__THE PROBLEM__
Only what runs from the line with "Tile Px_1511 (needed" to the final line of the records below should be given again, word for word.

(Records from a collection)
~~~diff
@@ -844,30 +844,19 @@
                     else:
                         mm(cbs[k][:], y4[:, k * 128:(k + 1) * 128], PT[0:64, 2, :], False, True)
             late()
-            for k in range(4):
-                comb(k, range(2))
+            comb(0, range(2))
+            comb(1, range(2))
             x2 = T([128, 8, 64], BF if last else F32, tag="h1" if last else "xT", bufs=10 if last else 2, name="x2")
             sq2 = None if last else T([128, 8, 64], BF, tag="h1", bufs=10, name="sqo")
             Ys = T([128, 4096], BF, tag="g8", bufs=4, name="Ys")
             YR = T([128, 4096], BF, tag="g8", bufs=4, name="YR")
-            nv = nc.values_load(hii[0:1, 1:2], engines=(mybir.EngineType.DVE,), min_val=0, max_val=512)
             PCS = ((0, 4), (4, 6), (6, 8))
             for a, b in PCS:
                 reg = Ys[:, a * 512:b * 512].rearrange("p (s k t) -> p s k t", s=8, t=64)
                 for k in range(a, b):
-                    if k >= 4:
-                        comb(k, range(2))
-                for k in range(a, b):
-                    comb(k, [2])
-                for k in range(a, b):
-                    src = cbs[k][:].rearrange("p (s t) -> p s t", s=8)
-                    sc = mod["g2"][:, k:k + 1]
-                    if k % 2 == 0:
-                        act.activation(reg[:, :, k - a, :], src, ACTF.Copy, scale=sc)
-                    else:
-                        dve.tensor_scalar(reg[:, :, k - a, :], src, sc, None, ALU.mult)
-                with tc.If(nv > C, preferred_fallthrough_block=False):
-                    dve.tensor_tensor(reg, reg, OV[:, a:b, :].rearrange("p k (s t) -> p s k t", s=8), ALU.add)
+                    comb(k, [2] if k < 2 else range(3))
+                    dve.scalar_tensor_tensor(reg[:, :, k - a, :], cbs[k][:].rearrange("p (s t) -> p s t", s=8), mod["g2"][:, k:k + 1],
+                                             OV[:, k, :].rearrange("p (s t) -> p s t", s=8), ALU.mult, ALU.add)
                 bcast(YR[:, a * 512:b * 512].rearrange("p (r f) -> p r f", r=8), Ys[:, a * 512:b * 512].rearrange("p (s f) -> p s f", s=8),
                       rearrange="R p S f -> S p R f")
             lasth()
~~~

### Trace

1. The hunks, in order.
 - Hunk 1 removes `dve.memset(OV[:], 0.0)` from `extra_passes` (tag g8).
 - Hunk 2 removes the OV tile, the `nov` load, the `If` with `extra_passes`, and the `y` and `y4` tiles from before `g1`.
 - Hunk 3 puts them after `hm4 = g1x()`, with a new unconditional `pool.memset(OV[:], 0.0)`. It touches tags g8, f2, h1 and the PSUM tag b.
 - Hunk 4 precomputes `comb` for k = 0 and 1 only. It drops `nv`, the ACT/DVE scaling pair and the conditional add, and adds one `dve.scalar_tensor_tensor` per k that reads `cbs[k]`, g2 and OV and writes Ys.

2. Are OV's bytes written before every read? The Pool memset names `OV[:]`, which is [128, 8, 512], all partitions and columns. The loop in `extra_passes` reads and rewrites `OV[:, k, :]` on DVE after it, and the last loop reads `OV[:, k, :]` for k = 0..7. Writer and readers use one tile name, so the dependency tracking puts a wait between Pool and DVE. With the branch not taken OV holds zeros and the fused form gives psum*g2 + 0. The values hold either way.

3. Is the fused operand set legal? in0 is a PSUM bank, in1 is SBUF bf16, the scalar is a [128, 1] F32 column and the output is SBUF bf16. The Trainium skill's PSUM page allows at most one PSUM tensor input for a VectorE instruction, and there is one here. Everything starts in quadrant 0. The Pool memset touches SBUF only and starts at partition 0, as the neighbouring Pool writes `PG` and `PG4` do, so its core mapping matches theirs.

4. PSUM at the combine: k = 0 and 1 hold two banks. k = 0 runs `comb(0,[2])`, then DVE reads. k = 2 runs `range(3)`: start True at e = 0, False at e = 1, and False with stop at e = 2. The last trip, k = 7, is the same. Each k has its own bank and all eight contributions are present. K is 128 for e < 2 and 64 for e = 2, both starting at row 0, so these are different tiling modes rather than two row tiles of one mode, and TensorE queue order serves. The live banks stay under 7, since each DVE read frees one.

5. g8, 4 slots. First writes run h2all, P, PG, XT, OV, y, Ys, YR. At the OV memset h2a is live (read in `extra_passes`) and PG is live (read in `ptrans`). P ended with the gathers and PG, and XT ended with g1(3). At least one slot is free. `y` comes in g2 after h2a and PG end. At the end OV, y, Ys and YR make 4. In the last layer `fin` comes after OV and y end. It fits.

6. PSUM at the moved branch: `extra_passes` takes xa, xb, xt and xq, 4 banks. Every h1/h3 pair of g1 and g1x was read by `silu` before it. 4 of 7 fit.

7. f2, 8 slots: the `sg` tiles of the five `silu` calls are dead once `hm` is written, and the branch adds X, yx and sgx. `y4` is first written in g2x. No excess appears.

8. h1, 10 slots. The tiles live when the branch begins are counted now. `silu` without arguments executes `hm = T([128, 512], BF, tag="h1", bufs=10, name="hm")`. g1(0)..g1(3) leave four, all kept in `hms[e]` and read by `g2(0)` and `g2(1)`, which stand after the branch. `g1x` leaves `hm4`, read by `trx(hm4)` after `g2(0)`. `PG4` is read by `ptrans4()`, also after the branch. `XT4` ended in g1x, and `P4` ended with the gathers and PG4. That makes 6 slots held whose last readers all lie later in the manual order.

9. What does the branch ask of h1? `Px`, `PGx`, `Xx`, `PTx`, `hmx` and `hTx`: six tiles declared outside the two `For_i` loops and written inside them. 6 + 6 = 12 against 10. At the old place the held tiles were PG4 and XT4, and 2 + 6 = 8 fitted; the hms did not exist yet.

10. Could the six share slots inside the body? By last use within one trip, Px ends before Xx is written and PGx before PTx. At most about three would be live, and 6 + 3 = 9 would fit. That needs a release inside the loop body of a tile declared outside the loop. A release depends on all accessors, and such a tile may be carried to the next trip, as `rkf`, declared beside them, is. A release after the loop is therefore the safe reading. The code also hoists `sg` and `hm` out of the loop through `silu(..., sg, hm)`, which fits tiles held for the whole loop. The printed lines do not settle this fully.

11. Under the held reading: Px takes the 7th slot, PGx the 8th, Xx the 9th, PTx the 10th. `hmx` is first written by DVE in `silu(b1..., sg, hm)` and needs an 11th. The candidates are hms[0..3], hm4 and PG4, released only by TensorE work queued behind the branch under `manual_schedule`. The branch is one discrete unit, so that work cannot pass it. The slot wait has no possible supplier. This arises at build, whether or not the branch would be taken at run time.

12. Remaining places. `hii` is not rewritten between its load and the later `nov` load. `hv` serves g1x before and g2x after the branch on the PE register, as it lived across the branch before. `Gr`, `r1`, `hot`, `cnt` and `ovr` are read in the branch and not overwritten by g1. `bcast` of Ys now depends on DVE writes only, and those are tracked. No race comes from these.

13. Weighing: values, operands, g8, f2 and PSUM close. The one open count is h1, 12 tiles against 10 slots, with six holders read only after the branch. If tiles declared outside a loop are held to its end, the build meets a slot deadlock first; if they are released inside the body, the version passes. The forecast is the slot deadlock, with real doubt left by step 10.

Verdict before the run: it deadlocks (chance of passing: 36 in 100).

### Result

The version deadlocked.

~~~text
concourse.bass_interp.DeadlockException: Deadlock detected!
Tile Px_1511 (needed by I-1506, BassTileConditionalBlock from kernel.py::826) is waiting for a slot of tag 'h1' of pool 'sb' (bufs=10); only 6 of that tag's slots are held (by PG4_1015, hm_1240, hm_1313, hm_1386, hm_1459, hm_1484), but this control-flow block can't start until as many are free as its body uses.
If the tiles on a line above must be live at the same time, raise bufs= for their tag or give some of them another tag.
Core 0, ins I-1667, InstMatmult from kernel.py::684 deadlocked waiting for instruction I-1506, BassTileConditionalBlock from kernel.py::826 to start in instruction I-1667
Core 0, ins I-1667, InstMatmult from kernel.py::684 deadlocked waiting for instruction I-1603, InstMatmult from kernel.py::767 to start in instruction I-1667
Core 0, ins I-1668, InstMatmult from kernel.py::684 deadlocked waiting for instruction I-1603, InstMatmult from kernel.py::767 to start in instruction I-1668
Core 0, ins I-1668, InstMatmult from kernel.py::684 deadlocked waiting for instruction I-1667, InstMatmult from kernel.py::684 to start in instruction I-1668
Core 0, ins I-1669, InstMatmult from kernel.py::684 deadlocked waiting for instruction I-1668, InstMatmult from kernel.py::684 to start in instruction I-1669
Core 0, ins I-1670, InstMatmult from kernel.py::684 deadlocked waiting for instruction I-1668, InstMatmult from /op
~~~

__REPLY TO THE EXERCISE__
Tile Px_1511 (needed by I-1506, BassTileConditionalBlock from kernel.py::826) is waiting for a slot of tag 'h1' of pool 'sb' (bufs=10); only 6 of that tag's slots are held (by PG4_1015, hm_1240, hm_1313, hm_1386, hm_1459, hm_1484), but this control-flow block can't start until as many are free as its body uses.
If the tiles on a line above must be live at the same time, raise bufs= for their tag or give some of them another tag.
Core 0, ins I-1667, InstMatmult from kernel.py::684 deadlocked waiting for instruction I-1506, BassTileConditionalBlock from kernel.py::826 to start in instruction I-1667
Core 0, ins I-1667, InstMatmult from kernel.py::684 deadlocked waiting for instruction I-1603, InstMatmult from kernel.py::767 to start in instruction I-1667
Core 0, ins I-1668, InstMatmult from kernel.py::684 deadlocked waiting for instruction I-1603, InstMatmult from kernel.py::767 to start in instruction I-1668
Core 0, ins I-1668, InstMatmult from kernel.py::684 deadlocked waiting for instruction I-1667, InstMatmult from kernel.py::684 to start in instruction I-1668
Core 0, ins I-1669, InstMatmult from kernel.py::684 deadlocked waiting for instruction I-1668, InstMatmult from kernel.py::684 to start in instruction I-1669
Core 0, ins I-1670, InstMatmult from kernel.py::684 deadlocked waiting for instruction I-1668, InstMatmult from /op
~~~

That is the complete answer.